Your job with the data below is to output exactly the lines from the one holding "turn and attend." down to the one holding "3. Factor and", both included, and no others.

[Dataset entries]
____

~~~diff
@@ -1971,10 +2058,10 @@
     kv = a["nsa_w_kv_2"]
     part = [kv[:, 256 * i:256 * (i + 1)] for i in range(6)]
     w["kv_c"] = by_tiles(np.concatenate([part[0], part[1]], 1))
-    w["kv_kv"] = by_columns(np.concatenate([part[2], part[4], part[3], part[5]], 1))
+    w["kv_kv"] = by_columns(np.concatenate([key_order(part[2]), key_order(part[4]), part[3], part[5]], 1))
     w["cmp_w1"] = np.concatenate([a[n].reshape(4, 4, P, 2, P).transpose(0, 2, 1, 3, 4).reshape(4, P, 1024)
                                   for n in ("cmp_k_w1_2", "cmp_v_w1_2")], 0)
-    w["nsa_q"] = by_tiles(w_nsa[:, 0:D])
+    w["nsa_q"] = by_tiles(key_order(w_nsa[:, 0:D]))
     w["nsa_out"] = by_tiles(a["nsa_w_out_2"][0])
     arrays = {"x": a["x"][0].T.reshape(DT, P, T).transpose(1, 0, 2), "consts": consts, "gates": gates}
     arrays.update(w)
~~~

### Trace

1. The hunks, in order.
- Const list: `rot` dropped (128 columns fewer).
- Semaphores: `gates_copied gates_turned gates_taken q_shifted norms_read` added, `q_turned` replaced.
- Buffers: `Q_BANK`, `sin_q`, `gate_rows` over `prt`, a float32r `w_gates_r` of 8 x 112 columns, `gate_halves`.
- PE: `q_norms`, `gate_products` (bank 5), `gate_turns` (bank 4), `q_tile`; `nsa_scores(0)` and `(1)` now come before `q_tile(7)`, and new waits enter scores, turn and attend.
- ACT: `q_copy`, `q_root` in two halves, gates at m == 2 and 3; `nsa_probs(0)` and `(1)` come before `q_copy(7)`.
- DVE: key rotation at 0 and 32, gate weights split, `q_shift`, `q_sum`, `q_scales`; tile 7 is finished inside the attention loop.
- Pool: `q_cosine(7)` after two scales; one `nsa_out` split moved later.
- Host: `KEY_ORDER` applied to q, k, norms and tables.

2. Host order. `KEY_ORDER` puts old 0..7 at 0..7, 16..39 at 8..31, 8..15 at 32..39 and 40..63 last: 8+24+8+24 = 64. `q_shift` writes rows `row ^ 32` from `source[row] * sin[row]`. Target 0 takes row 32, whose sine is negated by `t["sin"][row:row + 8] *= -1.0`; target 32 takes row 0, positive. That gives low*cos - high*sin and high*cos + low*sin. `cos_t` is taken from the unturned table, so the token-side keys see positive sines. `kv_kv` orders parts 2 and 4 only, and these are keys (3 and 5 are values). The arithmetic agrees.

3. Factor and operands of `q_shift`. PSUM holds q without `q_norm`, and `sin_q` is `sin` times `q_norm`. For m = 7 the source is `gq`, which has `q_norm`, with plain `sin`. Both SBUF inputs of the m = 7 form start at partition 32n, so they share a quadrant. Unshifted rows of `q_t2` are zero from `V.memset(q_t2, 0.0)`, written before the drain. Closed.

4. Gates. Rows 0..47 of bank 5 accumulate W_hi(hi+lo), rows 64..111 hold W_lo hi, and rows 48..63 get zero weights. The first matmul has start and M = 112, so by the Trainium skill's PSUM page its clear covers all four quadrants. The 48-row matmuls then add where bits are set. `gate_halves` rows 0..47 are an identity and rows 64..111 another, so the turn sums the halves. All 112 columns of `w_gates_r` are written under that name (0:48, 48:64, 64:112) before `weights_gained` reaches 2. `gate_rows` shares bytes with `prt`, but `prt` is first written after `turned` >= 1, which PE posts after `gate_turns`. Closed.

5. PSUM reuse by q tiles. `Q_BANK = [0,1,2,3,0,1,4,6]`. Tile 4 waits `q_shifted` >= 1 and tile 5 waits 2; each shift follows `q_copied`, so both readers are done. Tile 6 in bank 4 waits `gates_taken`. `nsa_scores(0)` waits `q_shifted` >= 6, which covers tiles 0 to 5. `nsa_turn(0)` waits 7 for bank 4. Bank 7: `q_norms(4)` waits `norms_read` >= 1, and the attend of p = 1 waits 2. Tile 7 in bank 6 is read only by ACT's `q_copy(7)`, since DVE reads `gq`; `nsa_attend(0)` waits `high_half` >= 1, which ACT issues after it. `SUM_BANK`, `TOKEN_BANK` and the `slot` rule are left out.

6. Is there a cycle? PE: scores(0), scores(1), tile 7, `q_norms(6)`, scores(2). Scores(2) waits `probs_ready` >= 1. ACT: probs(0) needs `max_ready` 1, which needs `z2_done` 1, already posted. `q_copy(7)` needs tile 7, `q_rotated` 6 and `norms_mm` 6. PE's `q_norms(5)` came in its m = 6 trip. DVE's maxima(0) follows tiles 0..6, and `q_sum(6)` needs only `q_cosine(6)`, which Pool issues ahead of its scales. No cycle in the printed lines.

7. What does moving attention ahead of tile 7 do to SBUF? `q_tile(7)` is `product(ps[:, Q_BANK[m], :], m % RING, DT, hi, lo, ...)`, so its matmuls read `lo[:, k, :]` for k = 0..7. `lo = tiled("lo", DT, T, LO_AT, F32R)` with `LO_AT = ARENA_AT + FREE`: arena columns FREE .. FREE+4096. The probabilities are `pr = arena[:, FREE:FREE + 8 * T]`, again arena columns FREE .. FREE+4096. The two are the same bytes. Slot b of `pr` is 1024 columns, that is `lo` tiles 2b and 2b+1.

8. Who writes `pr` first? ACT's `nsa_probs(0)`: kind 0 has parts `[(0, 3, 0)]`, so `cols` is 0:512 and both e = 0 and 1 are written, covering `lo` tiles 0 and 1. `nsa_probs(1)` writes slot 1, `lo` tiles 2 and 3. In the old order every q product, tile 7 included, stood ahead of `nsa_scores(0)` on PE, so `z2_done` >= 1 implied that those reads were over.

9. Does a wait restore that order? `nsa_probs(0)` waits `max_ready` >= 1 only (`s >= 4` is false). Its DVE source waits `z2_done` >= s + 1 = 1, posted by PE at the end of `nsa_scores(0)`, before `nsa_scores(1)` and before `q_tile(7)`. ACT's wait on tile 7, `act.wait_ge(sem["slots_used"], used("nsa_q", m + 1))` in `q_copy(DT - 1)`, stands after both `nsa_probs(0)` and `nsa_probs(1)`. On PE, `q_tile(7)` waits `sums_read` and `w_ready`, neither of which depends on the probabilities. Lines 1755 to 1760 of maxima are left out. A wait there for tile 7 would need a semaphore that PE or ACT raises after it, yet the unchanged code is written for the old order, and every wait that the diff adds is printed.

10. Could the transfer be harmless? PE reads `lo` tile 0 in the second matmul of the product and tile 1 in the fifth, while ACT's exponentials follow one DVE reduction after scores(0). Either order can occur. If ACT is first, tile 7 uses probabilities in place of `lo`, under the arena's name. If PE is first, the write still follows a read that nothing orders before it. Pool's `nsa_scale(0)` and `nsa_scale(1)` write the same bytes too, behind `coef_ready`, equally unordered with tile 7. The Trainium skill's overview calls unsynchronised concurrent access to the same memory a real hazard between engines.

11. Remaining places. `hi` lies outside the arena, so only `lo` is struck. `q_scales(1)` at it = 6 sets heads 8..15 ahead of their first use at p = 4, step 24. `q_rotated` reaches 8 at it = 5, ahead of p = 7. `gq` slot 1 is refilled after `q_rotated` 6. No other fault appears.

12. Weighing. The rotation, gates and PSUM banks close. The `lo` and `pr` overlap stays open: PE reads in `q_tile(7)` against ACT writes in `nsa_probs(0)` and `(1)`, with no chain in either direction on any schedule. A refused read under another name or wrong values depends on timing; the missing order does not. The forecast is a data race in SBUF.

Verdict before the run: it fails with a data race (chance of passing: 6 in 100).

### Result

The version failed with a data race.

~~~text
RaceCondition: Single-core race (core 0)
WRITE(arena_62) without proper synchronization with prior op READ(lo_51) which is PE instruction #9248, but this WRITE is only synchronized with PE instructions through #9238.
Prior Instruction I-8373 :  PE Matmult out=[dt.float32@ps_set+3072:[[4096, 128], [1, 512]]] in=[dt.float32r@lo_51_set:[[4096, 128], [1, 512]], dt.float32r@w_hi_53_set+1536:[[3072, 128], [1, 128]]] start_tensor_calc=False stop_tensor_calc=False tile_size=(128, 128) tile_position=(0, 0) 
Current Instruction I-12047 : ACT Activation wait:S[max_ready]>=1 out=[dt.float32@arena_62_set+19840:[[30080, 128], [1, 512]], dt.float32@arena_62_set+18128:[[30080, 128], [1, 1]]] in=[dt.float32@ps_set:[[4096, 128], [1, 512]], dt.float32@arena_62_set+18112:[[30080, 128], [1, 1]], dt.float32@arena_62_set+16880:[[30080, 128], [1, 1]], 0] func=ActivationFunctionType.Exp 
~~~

____

# [TASK SOLUTION]
- PE: `q_norms`, `gate_products` (bank 5), `gate_turns` (bank 4), `q_tile`; `nsa_scores(0)` and `(1)` now come before `q_tile(7)`, and new waits enter scores, turn and attend.
- ACT: `q_copy`, `q_root` in two halves, gates at m == 2 and 3; `nsa_probs(0)` and `(1)` come before `q_copy(7)`.
- DVE: key rotation at 0 and 32, gate weights split, `q_shift`, `q_sum`, `q_scales`; tile 7 is finished inside the attention loop.
- Pool: `q_cosine(7)` after two scales; one `nsa_out` split moved later.
- Host: `KEY_ORDER` applied to q, k, norms and tables.

2. Host order. `KEY_ORDER` puts old 0..7 at 0..7, 16..39 at 8..31, 8..15 at 32..39 and 40..63 last: 8+24+8+24 = 64. `q_shift` writes rows `row ^ 32` from `source[row] * sin[row]`. Target 0 takes row 32, whose sine is negated by `t["sin"][row:row + 8] *= -1.0`; target 32 takes row 0, positive. That gives low*cos - high*sin and high*cos + low*sin. `cos_t` is taken from the unturned table, so the token-side keys see positive sines. `kv_kv` orders parts 2 and 4 only, and these are keys (3 and 5 are values). The arithmetic agrees.

3. Factor and operands of `q_shift`. PSUM holds q without `q_norm`, and `sin_q` is `sin` times `q_norm`. For m = 7 the source is `gq`, which has `q_norm`, with plain `sin`. Both SBUF inputs of the m = 7 form start at partition 32n, so they share a quadrant. Unshifted rows of `q_t2` are zero from `V.memset(q_t2, 0.0)`, written before the drain. Closed.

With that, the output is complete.